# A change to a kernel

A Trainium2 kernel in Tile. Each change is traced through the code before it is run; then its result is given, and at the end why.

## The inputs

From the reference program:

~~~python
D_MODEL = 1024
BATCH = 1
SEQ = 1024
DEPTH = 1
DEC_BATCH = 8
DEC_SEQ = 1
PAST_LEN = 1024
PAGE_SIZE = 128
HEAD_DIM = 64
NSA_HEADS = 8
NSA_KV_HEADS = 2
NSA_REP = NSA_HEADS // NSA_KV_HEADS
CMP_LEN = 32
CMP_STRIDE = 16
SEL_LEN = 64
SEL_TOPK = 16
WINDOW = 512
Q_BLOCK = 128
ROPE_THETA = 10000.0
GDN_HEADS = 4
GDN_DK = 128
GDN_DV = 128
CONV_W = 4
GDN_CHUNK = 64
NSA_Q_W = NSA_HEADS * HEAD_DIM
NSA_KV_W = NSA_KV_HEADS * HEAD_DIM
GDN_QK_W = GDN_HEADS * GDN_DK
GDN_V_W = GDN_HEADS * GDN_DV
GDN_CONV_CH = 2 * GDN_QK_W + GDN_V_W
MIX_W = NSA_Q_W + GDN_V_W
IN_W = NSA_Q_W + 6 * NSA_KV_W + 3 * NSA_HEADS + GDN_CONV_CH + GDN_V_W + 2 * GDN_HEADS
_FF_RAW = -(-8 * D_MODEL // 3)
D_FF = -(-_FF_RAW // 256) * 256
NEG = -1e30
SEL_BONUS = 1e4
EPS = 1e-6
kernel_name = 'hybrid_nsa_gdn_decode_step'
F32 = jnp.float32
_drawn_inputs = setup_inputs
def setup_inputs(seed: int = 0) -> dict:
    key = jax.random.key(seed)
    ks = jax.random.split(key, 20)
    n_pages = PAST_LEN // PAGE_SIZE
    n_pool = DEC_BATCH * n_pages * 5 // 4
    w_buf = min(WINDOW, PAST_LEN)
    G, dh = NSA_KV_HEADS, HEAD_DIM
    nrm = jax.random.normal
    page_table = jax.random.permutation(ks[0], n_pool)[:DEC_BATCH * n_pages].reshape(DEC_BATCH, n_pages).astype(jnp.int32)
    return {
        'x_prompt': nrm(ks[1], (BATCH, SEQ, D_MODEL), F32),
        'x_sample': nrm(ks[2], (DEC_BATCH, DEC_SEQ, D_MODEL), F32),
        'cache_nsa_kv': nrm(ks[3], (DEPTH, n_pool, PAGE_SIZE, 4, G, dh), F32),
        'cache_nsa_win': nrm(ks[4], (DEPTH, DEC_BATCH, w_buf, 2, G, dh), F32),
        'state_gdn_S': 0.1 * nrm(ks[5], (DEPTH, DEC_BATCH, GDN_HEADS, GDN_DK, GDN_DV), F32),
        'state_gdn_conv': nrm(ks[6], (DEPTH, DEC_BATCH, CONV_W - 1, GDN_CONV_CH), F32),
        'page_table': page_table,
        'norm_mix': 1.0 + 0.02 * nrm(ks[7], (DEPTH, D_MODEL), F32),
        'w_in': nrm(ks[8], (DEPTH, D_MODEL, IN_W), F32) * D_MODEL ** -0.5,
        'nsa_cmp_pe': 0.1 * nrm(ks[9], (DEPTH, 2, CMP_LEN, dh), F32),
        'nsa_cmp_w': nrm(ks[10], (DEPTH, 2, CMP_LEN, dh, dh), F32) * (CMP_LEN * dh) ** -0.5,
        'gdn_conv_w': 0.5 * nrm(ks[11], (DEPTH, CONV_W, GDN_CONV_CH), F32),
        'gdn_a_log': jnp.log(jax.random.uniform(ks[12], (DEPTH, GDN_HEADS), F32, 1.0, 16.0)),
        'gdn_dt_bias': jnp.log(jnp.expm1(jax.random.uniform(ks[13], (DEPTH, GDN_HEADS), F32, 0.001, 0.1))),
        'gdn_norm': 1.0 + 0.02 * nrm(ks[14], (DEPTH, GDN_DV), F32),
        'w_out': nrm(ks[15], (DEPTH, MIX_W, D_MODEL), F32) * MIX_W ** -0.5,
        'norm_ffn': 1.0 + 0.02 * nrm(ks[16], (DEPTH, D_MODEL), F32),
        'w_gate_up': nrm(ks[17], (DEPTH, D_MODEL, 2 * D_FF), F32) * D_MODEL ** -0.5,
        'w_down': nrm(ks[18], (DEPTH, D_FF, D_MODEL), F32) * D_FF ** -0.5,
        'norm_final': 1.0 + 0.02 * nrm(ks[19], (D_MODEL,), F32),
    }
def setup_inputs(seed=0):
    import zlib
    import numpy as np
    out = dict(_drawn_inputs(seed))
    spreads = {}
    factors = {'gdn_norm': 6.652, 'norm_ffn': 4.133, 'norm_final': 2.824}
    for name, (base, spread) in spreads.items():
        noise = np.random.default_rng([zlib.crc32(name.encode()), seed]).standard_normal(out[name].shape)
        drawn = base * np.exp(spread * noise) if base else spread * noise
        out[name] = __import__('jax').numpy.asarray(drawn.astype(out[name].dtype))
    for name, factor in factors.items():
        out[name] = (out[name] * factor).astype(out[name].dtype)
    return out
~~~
****************************************
◆ Required work: Using the data above, return every line that contains the string "numpy".

◆ Response to this exercise:
    import numpy as np
        out[name] = __import__('jax').numpy.asarray(drawn.astype(out[name].dtype))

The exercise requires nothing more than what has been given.